Records drawn from a dataset
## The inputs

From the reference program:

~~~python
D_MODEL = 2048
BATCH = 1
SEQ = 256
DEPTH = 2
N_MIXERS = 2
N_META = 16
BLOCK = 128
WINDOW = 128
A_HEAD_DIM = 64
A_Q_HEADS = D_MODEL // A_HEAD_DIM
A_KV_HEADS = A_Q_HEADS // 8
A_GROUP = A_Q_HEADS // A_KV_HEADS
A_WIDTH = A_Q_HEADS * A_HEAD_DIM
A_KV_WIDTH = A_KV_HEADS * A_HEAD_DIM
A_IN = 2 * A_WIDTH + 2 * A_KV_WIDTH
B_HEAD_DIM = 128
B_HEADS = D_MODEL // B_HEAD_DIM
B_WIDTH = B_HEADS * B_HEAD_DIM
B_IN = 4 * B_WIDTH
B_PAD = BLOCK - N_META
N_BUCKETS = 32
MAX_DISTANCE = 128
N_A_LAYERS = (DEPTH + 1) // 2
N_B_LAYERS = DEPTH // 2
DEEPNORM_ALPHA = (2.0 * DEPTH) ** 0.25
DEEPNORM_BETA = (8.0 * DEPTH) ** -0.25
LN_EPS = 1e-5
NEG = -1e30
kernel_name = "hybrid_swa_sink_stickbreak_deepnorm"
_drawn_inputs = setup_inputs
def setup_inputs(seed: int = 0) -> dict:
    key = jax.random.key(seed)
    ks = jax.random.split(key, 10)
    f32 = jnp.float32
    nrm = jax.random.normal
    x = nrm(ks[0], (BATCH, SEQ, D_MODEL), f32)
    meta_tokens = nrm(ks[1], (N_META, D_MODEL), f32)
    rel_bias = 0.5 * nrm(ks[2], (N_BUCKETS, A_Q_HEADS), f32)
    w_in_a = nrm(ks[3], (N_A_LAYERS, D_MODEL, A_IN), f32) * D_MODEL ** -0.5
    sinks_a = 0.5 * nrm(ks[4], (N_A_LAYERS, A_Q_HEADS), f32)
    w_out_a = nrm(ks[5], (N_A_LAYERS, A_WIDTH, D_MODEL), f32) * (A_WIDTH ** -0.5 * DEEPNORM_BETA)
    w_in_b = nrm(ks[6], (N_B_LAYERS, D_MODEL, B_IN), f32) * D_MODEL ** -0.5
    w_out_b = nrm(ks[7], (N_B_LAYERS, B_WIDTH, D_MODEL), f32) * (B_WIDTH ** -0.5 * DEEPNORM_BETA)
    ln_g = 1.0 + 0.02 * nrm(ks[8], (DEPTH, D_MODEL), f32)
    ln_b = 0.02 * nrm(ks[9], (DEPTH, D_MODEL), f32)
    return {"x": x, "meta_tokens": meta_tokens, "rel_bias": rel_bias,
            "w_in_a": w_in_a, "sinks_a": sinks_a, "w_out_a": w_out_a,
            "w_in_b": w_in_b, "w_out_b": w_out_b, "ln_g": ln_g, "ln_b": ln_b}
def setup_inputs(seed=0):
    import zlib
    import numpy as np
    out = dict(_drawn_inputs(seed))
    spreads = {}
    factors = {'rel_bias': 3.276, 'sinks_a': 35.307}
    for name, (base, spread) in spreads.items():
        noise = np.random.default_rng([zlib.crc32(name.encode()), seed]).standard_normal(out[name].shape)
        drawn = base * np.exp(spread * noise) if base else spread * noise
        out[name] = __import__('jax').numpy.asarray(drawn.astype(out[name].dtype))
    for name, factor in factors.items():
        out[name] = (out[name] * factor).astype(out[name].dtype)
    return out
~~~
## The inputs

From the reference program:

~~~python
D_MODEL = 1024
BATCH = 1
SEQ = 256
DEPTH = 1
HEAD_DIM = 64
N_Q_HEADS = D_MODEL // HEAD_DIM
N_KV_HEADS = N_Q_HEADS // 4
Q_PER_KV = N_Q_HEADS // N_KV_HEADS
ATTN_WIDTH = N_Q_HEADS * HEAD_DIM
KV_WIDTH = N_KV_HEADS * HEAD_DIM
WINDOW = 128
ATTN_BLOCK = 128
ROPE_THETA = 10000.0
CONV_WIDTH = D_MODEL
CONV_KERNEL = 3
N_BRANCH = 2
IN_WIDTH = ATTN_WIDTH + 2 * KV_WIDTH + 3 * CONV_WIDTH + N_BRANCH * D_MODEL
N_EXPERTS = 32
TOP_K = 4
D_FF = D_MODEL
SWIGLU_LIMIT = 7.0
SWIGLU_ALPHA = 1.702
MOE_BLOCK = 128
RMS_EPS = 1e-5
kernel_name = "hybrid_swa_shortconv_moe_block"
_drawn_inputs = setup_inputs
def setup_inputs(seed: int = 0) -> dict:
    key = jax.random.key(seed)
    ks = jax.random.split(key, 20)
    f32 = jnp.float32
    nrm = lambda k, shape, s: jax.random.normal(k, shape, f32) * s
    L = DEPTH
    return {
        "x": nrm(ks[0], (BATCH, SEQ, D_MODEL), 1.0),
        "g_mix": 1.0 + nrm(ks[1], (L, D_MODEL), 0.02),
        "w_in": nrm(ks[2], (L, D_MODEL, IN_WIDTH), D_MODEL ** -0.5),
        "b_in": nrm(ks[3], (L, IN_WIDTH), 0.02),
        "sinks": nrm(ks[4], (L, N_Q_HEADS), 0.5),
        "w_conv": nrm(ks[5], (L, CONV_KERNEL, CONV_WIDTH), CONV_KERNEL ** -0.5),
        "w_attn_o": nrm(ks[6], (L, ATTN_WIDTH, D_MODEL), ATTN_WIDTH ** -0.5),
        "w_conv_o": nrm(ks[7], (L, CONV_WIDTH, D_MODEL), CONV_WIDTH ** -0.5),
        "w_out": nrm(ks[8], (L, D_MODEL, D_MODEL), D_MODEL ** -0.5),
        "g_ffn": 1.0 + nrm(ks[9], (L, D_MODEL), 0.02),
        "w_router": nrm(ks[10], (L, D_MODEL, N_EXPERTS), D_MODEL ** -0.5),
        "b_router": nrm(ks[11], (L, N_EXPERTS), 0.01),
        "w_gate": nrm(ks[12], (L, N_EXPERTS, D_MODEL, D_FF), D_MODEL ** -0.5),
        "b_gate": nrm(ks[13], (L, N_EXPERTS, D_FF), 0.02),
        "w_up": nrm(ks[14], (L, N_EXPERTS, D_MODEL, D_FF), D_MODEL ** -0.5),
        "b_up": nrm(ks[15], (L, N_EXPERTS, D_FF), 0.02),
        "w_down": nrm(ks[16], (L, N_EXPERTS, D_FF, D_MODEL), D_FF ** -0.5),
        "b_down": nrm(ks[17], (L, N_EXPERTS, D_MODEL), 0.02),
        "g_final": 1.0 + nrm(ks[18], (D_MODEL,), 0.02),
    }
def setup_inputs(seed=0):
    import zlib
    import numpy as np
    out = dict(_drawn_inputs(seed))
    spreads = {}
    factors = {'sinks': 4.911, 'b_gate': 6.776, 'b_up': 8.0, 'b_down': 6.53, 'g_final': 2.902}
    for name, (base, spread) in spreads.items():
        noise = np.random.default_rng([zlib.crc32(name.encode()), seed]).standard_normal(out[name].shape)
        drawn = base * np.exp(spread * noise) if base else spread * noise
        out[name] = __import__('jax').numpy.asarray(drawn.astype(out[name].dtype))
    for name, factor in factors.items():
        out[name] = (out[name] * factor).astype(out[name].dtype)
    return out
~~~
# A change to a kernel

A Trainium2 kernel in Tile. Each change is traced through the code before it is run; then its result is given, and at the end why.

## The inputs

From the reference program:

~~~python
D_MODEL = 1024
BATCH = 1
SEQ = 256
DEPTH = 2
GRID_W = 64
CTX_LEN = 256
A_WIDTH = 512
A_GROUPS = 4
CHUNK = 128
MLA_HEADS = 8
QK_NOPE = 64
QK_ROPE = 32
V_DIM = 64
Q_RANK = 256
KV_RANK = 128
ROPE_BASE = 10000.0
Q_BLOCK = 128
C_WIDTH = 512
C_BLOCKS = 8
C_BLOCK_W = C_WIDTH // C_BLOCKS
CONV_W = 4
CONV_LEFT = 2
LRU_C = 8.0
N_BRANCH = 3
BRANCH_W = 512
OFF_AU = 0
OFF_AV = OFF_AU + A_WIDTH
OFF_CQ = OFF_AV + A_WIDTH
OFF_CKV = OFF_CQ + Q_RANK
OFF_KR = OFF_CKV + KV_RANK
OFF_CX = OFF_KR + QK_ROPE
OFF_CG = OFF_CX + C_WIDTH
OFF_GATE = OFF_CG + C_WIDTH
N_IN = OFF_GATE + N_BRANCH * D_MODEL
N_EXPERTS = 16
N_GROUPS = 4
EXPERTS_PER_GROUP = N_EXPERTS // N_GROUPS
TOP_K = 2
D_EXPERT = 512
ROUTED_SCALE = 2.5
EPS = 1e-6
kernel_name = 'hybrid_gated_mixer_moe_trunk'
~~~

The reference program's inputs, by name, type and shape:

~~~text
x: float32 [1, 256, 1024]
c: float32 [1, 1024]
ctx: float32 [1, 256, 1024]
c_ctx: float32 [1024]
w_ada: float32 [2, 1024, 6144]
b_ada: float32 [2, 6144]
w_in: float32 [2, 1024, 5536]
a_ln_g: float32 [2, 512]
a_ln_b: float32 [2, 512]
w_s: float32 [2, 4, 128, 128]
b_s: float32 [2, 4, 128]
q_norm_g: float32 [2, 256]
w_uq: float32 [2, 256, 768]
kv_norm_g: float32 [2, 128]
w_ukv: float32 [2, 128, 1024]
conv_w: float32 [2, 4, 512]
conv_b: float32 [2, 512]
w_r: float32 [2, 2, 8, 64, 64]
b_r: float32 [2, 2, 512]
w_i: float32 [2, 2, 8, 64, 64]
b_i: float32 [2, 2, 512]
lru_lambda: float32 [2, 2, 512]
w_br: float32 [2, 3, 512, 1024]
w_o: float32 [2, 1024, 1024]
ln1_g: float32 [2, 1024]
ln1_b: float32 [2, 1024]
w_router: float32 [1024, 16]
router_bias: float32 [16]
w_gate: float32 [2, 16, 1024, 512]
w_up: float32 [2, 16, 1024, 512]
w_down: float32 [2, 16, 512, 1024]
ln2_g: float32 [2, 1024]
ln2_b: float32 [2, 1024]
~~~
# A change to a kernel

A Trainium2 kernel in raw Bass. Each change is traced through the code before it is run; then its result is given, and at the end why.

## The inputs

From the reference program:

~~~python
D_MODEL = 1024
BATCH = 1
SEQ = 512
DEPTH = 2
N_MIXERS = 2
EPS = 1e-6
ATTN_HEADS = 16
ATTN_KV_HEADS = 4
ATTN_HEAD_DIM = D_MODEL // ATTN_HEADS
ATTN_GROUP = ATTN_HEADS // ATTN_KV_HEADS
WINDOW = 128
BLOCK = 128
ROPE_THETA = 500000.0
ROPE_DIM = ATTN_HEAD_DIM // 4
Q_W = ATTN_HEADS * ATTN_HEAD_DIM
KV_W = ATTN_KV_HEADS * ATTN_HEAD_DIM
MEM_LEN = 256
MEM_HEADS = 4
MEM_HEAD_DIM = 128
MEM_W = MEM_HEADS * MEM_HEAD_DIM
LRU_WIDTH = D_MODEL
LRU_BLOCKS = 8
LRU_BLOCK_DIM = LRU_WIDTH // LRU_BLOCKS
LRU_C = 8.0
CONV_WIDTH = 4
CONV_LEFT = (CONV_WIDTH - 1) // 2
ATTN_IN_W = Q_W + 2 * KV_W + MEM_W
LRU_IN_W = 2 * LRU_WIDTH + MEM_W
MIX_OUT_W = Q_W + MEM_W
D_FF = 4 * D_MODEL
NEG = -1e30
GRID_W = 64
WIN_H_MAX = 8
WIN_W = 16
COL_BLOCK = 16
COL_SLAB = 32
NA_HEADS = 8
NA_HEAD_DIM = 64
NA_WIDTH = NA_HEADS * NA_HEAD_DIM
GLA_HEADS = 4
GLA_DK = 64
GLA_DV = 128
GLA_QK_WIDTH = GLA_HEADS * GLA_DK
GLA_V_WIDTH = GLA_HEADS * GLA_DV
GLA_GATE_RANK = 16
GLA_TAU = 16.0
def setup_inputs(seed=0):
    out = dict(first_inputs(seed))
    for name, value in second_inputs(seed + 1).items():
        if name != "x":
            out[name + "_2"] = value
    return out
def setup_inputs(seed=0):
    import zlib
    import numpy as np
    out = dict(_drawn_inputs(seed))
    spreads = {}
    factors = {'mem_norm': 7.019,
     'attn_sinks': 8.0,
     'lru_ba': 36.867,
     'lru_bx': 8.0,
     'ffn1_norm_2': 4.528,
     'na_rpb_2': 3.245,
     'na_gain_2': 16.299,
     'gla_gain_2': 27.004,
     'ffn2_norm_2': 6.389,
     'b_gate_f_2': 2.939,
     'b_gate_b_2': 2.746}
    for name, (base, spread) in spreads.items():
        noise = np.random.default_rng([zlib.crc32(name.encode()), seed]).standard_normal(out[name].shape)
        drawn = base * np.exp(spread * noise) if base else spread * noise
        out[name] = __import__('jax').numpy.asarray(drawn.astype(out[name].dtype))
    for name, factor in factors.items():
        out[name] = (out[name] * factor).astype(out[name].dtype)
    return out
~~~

Task prompt: Using the entries above, give back exactly the line containing "A_GROUP = A_Q_HEADS // A_KV_HEADS", the line containing "sinks_a = 0.5", and every line between them, and nothing else.

Task output:
A_GROUP = A_Q_HEADS // A_KV_HEADS
A_WIDTH = A_Q_HEADS * A_HEAD_DIM
A_KV_WIDTH = A_KV_HEADS * A_HEAD_DIM
A_IN = 2 * A_WIDTH + 2 * A_KV_WIDTH
B_HEAD_DIM = 128
B_HEADS = D_MODEL // B_HEAD_DIM
B_WIDTH = B_HEADS * B_HEAD_DIM
B_IN = 4 * B_WIDTH
B_PAD = BLOCK - N_META
N_BUCKETS = 32
MAX_DISTANCE = 128
N_A_LAYERS = (DEPTH + 1) // 2
N_B_LAYERS = DEPTH // 2
DEEPNORM_ALPHA = (2.0 * DEPTH) ** 0.25
DEEPNORM_BETA = (8.0 * DEPTH) ** -0.25
LN_EPS = 1e-5
NEG = -1e30
kernel_name = "hybrid_swa_sink_stickbreak_deepnorm"
_drawn_inputs = setup_inputs
def setup_inputs(seed: int = 0) -> dict:
    key = jax.random.key(seed)
    ks = jax.random.split(key, 10)
    f32 = jnp.float32
    nrm = jax.random.normal
    x = nrm(ks[0], (BATCH, SEQ, D_MODEL), f32)
    meta_tokens = nrm(ks[1], (N_META, D_MODEL), f32)
    rel_bias = 0.5 * nrm(ks[2], (N_BUCKETS, A_Q_HEADS), f32)
    w_in_a = nrm(ks[3], (N_A_LAYERS, D_MODEL, A_IN), f32) * D_MODEL ** -0.5
    sinks_a = 0.5 * nrm(ks[4], (N_A_LAYERS, A_Q_HEADS), f32)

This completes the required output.